▶ [Record set]
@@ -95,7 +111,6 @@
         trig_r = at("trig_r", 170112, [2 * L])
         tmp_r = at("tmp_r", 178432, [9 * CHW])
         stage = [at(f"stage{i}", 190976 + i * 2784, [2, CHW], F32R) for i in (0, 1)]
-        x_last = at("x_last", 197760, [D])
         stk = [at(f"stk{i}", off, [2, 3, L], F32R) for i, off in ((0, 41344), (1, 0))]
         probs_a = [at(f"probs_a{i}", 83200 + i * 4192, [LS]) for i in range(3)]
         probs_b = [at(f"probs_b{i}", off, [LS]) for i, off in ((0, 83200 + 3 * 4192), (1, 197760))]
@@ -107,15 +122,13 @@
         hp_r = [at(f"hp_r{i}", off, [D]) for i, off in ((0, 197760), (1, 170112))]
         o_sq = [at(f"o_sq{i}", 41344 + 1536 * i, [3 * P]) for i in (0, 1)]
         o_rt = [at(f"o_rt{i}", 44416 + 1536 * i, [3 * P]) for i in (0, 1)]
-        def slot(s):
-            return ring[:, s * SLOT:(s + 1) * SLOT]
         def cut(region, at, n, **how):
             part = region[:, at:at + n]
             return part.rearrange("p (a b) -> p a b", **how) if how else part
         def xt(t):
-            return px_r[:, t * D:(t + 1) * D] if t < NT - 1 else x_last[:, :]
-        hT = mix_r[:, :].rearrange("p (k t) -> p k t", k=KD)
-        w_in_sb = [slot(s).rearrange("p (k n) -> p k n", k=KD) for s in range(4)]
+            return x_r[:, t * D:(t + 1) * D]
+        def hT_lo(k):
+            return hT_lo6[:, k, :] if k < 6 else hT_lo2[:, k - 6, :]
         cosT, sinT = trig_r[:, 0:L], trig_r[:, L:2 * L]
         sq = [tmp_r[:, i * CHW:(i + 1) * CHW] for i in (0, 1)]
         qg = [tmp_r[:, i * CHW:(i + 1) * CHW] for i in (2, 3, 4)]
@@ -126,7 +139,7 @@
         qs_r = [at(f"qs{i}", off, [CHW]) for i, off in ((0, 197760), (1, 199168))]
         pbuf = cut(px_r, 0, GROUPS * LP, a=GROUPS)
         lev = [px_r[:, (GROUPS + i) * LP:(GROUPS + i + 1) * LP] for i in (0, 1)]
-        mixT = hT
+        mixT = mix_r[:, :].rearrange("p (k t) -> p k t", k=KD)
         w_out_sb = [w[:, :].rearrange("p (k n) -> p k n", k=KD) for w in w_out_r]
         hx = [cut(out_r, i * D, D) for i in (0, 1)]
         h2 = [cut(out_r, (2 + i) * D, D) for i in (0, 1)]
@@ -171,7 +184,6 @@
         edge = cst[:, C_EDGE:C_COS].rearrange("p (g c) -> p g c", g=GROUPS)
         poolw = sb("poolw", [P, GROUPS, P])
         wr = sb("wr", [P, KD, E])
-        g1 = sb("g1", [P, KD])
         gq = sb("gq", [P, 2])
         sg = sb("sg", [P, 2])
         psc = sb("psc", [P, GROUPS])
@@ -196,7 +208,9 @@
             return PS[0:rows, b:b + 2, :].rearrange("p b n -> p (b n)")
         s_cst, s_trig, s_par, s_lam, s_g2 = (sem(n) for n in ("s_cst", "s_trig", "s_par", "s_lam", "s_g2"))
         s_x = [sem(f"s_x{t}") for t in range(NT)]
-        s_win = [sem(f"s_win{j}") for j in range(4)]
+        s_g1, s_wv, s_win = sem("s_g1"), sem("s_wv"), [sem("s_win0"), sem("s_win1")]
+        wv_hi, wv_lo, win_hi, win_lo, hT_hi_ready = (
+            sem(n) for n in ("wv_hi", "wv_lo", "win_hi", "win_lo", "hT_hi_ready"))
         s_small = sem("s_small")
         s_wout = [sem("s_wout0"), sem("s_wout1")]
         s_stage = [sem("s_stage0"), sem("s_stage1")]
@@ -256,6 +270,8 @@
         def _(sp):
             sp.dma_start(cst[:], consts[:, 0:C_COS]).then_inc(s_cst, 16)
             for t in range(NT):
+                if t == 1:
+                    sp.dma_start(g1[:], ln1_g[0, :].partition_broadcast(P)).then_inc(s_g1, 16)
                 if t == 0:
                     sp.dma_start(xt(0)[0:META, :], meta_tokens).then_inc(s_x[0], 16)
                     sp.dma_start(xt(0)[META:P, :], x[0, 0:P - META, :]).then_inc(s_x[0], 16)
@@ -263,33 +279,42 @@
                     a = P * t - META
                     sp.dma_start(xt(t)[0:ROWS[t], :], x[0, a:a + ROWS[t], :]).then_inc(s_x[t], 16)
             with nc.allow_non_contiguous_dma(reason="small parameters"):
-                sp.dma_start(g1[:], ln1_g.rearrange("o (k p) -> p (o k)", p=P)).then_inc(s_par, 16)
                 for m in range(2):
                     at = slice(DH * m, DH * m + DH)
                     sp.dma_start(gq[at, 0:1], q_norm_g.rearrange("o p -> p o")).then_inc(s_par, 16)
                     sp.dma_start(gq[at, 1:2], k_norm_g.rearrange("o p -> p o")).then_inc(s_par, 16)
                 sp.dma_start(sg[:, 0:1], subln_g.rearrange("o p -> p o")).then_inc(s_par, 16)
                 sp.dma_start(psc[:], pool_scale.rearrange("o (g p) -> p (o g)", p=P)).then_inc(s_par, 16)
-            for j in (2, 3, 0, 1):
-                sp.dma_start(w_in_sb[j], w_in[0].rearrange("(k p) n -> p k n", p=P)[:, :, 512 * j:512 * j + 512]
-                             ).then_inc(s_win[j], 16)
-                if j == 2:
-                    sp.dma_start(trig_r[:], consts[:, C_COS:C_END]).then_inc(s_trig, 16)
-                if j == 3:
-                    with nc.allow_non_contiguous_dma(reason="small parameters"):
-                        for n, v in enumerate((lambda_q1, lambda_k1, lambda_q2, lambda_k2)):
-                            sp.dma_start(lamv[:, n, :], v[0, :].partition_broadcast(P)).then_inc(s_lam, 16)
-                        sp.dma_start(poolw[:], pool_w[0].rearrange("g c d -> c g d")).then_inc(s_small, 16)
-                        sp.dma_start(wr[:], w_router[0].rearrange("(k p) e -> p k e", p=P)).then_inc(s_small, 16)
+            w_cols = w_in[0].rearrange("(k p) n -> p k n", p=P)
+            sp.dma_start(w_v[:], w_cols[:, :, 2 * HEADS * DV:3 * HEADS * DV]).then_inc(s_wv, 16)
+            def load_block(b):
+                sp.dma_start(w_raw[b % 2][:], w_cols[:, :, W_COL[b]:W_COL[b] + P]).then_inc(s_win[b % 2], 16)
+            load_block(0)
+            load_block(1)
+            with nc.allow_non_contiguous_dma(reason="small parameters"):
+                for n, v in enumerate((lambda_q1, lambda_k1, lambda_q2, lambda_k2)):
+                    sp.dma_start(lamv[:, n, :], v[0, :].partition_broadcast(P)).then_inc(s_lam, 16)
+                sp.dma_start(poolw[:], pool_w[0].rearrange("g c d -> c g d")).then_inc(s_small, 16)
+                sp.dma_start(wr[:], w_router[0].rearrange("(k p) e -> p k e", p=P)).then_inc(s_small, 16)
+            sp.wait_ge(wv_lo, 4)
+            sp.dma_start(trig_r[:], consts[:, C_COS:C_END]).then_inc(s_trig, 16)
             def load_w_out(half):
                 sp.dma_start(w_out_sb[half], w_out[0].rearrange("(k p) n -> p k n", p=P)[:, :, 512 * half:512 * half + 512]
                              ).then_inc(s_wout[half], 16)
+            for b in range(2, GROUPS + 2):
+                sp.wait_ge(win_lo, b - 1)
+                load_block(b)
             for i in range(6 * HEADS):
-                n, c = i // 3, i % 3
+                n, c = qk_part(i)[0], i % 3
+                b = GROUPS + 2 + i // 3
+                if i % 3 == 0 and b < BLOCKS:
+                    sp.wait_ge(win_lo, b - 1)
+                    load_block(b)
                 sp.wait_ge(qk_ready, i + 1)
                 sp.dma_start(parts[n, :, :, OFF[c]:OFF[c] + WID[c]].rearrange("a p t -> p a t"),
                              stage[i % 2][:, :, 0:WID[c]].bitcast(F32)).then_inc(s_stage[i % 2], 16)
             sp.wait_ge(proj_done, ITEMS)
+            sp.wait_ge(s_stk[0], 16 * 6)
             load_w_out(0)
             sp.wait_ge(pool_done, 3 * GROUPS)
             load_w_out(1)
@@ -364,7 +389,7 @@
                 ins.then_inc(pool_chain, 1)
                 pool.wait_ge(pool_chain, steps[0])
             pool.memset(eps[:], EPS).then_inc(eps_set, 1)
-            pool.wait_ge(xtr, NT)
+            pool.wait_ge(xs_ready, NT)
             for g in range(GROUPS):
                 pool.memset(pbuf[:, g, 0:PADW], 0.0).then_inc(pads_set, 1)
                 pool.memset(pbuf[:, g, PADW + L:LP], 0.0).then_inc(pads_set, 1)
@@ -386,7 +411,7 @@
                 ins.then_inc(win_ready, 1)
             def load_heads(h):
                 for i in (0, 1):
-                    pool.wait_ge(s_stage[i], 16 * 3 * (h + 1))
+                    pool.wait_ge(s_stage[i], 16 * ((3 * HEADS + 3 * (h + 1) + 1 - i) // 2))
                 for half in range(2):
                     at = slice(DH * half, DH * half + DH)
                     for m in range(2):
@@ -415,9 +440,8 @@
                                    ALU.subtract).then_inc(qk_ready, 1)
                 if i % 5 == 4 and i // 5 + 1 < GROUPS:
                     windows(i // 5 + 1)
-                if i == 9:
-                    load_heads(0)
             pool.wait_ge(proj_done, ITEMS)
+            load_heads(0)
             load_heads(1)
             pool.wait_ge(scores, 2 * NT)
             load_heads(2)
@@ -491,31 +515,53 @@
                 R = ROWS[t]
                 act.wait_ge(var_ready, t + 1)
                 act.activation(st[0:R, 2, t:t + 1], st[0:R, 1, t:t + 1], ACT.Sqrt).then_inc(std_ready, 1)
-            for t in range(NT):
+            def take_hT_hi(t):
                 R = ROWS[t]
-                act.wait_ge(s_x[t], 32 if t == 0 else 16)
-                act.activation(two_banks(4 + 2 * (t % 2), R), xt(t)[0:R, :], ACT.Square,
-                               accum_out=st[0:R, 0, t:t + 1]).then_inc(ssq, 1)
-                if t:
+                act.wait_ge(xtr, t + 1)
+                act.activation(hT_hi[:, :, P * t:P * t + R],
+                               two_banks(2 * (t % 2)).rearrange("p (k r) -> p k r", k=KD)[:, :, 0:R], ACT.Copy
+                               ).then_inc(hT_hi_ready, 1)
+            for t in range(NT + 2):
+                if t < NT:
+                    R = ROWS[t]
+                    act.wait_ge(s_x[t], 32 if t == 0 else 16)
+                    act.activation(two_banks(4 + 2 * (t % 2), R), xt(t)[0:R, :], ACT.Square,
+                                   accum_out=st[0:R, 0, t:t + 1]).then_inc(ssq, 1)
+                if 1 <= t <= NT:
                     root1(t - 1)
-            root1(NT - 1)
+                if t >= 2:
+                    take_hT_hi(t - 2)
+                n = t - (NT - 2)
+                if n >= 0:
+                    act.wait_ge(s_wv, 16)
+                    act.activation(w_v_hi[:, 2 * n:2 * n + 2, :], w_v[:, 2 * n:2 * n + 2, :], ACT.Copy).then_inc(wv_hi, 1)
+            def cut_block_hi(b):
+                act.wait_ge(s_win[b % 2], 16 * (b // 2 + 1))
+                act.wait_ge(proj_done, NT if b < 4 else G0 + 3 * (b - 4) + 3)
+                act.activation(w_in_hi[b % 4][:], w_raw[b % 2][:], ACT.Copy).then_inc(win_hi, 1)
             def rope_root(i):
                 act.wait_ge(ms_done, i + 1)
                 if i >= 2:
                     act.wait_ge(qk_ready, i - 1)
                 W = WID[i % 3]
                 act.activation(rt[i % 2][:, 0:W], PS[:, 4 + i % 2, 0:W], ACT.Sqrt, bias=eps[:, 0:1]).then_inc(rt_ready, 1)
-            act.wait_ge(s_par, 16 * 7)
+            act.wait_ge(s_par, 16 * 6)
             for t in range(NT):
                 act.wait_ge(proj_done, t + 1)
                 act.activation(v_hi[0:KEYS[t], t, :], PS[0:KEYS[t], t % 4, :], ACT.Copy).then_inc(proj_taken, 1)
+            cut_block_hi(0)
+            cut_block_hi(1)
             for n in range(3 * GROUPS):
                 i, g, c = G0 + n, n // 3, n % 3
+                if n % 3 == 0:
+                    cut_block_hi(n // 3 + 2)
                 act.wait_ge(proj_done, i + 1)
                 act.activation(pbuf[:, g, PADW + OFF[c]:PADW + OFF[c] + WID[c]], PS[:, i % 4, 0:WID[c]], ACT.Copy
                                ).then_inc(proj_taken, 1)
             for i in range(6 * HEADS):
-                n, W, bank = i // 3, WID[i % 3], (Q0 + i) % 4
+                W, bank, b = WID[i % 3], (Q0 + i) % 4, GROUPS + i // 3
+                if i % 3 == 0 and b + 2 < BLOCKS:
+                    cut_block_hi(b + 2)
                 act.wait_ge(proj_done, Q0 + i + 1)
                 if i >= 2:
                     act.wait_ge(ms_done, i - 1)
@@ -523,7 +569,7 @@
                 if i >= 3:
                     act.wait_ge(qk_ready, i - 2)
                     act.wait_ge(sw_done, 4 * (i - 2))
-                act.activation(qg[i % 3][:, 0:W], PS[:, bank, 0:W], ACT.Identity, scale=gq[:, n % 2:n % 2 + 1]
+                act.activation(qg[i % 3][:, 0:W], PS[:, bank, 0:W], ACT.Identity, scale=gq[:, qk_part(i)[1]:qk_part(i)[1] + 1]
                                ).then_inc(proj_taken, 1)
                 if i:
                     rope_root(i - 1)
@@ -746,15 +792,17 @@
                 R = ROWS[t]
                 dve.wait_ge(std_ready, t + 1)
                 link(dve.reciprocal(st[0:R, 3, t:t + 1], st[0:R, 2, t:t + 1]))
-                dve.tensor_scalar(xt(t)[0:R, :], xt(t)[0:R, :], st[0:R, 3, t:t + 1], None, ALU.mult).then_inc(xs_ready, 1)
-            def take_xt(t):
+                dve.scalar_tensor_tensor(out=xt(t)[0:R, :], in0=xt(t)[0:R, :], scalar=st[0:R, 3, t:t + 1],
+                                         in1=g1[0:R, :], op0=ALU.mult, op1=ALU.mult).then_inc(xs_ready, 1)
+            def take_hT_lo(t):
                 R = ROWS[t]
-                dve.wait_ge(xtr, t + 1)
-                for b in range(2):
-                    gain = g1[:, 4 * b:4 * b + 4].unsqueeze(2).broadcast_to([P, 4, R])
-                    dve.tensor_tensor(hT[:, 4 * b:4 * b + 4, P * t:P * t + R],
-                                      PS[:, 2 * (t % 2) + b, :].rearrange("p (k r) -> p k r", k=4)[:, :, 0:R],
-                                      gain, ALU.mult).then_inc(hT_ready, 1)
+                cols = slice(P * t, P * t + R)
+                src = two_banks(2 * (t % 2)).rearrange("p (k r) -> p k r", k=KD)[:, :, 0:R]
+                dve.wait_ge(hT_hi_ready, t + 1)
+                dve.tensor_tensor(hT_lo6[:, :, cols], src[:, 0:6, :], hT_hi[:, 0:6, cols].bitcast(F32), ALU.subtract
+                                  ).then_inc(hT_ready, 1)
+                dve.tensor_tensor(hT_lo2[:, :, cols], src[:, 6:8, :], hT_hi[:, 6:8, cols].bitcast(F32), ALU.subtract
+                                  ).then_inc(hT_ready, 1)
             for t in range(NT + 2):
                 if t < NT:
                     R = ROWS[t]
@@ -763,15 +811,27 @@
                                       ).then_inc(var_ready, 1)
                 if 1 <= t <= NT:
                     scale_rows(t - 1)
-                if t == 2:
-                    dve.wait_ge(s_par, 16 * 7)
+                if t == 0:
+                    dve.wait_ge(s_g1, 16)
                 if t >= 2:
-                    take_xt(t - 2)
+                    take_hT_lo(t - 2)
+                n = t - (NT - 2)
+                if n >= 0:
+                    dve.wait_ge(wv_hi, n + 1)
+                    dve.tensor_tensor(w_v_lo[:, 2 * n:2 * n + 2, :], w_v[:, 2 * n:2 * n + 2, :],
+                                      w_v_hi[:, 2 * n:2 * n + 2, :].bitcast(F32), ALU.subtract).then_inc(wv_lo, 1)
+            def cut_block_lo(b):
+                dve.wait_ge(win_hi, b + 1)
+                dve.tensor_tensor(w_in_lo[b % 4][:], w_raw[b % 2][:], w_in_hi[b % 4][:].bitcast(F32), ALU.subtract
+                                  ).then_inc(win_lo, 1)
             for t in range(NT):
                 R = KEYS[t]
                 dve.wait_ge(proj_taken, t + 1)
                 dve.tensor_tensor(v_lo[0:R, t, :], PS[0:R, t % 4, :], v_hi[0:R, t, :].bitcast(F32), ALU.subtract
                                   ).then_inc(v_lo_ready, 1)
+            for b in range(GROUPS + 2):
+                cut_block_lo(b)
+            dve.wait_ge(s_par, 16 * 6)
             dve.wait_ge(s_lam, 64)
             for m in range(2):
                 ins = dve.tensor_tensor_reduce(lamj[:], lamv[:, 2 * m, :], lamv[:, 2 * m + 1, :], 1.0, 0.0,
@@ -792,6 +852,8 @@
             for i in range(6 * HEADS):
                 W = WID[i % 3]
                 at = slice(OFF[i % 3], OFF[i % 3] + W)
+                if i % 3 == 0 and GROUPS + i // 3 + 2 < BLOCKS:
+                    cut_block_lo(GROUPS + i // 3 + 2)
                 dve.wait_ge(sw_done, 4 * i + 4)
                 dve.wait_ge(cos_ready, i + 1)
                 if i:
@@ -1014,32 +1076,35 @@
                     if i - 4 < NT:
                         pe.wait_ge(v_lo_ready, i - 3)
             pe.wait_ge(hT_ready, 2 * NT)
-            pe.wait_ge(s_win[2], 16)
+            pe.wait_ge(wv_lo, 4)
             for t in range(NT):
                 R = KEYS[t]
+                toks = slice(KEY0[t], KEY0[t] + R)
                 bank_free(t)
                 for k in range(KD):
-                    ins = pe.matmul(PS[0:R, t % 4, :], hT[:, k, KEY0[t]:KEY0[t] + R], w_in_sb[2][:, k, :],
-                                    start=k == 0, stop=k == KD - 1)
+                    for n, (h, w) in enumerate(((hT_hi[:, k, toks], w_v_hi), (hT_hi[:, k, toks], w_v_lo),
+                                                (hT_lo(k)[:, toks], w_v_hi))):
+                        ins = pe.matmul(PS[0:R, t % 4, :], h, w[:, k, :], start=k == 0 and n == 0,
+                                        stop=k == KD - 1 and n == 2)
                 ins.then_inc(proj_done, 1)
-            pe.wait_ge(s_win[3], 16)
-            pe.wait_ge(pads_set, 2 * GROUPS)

▶ [Problem] Restate, word for word and without additions, every line from the top of the listing above through the line that contains "i in range(3)]".

▶ [Output of the task]
@@ -95,7 +111,6 @@
         trig_r = at("trig_r", 170112, [2 * L])
         tmp_r = at("tmp_r", 178432, [9 * CHW])
         stage = [at(f"stage{i}", 190976 + i * 2784, [2, CHW], F32R) for i in (0, 1)]
-        x_last = at("x_last", 197760, [D])
         stk = [at(f"stk{i}", off, [2, 3, L], F32R) for i, off in ((0, 41344), (1, 0))]
         probs_a = [at(f"probs_a{i}", 83200 + i * 4192, [LS]) for i in range(3)]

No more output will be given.